*** DATA TO EXAMINE ***

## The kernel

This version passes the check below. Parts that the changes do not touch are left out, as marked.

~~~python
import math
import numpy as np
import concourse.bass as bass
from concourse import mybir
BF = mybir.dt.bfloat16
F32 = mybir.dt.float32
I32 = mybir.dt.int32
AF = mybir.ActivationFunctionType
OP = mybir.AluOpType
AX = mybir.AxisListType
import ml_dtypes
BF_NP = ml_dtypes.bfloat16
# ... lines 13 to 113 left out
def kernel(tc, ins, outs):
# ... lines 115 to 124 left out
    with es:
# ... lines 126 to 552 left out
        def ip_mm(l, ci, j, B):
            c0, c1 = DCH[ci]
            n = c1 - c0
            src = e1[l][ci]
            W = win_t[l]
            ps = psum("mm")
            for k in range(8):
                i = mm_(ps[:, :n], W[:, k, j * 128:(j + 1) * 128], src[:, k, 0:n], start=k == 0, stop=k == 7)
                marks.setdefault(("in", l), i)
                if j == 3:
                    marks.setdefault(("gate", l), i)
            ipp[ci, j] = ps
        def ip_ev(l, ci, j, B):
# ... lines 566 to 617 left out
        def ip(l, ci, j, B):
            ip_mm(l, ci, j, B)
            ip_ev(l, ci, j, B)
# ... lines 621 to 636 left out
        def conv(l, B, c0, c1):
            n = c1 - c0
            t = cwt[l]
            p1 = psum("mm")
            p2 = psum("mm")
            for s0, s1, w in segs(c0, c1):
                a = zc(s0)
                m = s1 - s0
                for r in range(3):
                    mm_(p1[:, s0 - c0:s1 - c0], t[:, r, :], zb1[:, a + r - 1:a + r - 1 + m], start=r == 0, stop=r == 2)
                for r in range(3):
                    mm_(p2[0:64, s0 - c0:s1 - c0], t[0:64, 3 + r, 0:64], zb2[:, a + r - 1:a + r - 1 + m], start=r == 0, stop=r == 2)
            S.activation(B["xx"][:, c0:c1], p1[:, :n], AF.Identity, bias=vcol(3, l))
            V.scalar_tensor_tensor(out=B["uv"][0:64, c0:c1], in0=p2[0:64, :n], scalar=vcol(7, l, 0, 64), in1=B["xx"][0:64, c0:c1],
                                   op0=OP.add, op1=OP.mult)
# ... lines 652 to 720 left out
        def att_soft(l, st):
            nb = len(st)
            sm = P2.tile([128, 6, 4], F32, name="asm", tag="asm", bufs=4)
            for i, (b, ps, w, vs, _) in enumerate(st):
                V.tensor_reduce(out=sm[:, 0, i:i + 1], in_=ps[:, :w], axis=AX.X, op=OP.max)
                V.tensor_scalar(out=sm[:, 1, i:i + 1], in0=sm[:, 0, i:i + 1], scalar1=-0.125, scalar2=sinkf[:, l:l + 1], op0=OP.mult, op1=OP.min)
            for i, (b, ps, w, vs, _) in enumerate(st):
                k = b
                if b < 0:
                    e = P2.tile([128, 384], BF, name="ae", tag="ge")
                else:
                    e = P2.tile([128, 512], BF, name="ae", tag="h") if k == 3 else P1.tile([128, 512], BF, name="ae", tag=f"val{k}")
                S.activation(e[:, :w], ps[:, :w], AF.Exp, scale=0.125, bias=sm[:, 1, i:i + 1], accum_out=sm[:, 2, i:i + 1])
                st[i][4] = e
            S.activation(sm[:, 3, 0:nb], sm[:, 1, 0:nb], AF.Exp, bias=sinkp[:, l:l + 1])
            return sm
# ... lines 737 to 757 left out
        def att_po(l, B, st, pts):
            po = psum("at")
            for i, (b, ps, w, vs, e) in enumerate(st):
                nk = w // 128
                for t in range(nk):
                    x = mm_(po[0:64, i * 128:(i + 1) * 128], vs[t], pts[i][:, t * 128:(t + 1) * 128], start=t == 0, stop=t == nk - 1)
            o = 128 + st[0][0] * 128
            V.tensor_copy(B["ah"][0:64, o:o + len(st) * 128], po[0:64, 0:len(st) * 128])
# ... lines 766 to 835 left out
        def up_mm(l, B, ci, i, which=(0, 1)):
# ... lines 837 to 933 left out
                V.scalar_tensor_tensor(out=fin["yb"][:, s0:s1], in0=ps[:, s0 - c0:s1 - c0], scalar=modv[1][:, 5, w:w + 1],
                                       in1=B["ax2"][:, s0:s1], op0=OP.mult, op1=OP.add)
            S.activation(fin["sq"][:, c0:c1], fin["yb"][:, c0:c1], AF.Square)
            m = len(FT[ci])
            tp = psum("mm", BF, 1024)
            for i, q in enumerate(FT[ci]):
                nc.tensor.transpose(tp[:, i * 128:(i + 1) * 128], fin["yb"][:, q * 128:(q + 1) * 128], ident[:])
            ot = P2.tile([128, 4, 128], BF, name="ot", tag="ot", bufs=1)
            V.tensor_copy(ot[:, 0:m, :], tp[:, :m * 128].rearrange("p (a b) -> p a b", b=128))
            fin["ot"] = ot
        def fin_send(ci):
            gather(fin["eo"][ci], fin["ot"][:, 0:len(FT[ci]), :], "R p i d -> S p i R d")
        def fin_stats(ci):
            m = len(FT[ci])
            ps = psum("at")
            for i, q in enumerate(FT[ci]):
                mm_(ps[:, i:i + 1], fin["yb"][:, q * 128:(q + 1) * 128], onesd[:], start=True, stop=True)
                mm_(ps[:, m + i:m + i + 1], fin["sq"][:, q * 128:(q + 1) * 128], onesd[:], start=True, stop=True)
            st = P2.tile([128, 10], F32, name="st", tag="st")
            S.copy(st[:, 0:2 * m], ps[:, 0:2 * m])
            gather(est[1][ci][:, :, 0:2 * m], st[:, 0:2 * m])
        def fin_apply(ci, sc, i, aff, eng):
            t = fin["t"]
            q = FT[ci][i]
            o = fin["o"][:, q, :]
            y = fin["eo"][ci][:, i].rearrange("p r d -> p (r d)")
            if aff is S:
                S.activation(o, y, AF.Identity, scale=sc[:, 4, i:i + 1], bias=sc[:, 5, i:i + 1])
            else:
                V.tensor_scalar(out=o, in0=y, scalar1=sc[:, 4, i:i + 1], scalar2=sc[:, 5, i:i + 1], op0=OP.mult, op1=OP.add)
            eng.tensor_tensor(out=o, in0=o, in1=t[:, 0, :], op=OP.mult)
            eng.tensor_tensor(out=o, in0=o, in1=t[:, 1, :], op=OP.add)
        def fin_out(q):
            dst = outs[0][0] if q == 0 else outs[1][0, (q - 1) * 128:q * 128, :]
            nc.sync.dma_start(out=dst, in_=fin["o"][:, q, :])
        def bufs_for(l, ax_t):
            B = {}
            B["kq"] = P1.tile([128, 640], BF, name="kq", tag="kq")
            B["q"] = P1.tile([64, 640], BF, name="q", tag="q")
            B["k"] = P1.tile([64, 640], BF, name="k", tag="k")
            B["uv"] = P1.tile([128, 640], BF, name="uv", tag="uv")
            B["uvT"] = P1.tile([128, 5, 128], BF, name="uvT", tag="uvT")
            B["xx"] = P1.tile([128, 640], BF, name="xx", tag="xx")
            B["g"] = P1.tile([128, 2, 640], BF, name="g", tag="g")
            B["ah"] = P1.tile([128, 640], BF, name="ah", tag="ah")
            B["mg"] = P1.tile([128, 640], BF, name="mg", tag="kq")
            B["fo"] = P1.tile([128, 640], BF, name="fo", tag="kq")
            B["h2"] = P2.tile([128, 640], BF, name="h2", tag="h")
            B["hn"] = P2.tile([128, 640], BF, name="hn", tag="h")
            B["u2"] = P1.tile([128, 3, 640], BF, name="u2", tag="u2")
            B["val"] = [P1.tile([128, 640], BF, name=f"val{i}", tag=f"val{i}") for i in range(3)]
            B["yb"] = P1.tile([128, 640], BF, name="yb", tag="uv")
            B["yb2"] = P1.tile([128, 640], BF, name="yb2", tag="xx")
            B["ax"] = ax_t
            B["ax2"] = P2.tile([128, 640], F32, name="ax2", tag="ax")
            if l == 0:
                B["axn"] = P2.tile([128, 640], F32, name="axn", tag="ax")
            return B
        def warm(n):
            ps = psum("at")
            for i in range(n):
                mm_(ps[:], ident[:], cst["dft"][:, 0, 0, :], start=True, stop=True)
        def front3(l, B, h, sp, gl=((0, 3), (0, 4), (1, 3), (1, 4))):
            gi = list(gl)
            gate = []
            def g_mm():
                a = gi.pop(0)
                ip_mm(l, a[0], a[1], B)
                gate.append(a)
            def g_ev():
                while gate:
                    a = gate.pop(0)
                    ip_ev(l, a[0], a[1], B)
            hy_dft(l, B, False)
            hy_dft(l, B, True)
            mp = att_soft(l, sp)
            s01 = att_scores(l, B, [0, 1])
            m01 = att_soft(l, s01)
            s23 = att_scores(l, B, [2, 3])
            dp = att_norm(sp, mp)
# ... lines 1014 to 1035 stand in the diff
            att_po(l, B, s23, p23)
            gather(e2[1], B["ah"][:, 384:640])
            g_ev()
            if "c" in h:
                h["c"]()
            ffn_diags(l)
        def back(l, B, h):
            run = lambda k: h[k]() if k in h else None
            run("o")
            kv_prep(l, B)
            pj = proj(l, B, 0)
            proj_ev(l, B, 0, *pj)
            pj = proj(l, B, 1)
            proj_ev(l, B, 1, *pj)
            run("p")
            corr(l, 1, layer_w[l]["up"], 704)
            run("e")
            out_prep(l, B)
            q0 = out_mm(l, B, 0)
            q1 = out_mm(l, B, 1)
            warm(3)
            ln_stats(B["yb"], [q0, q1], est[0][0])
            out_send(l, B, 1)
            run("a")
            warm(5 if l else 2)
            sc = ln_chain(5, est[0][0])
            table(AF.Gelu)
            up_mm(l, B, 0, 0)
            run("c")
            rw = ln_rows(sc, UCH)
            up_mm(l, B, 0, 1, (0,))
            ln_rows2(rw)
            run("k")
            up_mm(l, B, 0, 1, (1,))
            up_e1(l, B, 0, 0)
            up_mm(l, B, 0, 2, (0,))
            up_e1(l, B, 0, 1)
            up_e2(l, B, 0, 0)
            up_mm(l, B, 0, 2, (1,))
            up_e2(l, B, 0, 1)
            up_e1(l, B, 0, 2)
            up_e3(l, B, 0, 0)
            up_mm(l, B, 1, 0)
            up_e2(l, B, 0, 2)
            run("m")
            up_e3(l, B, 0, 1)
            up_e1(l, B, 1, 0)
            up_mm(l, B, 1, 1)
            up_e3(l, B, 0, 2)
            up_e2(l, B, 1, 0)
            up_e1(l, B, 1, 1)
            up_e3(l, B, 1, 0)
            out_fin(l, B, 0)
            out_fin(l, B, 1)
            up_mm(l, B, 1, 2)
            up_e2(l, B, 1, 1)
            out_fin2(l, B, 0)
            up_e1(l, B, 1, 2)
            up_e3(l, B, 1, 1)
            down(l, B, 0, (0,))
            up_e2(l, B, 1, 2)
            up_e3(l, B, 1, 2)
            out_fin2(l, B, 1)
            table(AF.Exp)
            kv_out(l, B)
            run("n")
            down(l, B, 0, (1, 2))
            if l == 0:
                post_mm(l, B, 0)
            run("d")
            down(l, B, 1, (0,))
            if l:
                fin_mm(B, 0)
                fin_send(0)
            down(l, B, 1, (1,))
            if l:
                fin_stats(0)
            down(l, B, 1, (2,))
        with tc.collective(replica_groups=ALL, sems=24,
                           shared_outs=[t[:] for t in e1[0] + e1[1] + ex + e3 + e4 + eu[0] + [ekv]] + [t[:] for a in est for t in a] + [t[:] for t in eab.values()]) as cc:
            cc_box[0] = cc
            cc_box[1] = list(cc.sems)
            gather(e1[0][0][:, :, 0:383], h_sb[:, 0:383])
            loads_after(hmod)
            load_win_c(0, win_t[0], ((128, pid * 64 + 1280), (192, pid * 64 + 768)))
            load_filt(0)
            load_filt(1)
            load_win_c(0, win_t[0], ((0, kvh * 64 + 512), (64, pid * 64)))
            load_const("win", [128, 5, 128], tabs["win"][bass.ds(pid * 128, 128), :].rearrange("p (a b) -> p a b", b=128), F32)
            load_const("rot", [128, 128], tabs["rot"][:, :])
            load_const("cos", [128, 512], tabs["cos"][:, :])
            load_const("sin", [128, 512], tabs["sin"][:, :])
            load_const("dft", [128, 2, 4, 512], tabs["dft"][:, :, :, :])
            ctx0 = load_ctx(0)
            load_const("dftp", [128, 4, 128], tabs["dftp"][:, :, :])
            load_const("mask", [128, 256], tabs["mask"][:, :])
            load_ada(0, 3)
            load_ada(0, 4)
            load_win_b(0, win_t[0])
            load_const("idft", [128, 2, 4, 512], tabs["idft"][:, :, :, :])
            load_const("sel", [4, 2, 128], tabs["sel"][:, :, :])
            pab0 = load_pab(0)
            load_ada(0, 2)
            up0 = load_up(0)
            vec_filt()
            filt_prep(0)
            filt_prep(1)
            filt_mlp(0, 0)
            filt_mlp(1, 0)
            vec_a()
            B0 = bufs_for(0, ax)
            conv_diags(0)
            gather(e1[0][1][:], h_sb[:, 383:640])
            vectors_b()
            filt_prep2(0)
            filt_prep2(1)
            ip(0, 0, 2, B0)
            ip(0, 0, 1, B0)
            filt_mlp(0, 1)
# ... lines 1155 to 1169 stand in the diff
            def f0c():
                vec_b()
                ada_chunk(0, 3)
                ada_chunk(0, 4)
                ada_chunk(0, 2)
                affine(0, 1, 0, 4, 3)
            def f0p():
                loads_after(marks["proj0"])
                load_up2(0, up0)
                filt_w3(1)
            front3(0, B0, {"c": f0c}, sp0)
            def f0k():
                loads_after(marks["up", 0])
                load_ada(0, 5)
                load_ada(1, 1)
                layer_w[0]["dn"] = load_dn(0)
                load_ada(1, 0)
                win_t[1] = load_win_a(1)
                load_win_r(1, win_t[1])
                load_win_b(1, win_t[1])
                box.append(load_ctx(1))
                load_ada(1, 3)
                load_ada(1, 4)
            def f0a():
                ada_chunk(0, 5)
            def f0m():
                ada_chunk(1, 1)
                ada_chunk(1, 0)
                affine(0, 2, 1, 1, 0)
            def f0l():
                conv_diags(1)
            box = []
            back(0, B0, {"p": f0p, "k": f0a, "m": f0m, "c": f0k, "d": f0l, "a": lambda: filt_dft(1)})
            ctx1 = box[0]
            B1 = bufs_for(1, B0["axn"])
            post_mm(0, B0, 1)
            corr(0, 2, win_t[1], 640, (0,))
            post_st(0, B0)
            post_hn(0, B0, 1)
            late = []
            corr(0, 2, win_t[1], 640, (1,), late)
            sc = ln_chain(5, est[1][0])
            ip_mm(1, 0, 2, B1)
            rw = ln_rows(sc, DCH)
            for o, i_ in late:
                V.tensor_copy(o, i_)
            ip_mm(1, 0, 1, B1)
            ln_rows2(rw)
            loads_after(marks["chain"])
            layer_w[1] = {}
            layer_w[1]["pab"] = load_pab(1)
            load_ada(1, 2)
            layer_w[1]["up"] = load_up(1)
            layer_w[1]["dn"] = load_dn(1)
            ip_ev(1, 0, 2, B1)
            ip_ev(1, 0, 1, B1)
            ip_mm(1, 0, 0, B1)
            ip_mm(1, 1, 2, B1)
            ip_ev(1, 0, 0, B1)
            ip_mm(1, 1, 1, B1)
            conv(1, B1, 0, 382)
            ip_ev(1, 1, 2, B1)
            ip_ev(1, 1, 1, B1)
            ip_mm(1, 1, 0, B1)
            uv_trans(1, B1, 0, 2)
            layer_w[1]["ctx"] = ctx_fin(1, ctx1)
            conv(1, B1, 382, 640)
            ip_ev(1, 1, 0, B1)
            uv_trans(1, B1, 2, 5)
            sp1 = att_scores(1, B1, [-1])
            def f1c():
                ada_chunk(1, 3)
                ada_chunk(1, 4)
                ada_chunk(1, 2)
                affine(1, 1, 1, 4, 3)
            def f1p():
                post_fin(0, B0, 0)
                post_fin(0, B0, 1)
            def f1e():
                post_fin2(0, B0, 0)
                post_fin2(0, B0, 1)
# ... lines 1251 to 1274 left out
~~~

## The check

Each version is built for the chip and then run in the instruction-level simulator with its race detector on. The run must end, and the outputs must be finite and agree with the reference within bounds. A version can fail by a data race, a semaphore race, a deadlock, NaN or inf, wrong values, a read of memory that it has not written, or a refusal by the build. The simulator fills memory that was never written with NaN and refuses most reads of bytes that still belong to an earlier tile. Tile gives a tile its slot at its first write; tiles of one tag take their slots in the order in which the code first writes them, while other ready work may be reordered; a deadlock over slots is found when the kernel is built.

*** End of DATA TO EXAMINE ***

WHAT IS NEEDED —
All lines above between those holding "up_mm(l, B, 0, 1, (1,))" and "out_fin2(l, B, 1)", inclusive, must be set down unchanged, and no other line may be included.

ANSWER TO THE PROBLEM —
            up_mm(l, B, 0, 1, (1,))
            up_e1(l, B, 0, 0)
            up_mm(l, B, 0, 2, (0,))
            up_e1(l, B, 0, 1)
            up_e2(l, B, 0, 0)
            up_mm(l, B, 0, 2, (1,))
            up_e2(l, B, 0, 1)
            up_e1(l, B, 0, 2)
            up_e3(l, B, 0, 0)
            up_mm(l, B, 1, 0)
            up_e2(l, B, 0, 2)
            run("m")
            up_e3(l, B, 0, 1)
            up_e1(l, B, 1, 0)
            up_mm(l, B, 1, 1)
            up_e3(l, B, 0, 2)
            up_e2(l, B, 1, 0)
            up_e1(l, B, 1, 1)
            up_e3(l, B, 1, 0)
            out_fin(l, B, 0)
            out_fin(l, B, 1)
            up_mm(l, B, 1, 2)
            up_e2(l, B, 1, 1)
            out_fin2(l, B, 0)
            up_e1(l, B, 1, 2)
            up_e3(l, B, 1, 1)
            down(l, B, 0, (0,))
            up_e2(l, B, 1, 2)
            up_e3(l, B, 1, 2)
            out_fin2(l, B, 1)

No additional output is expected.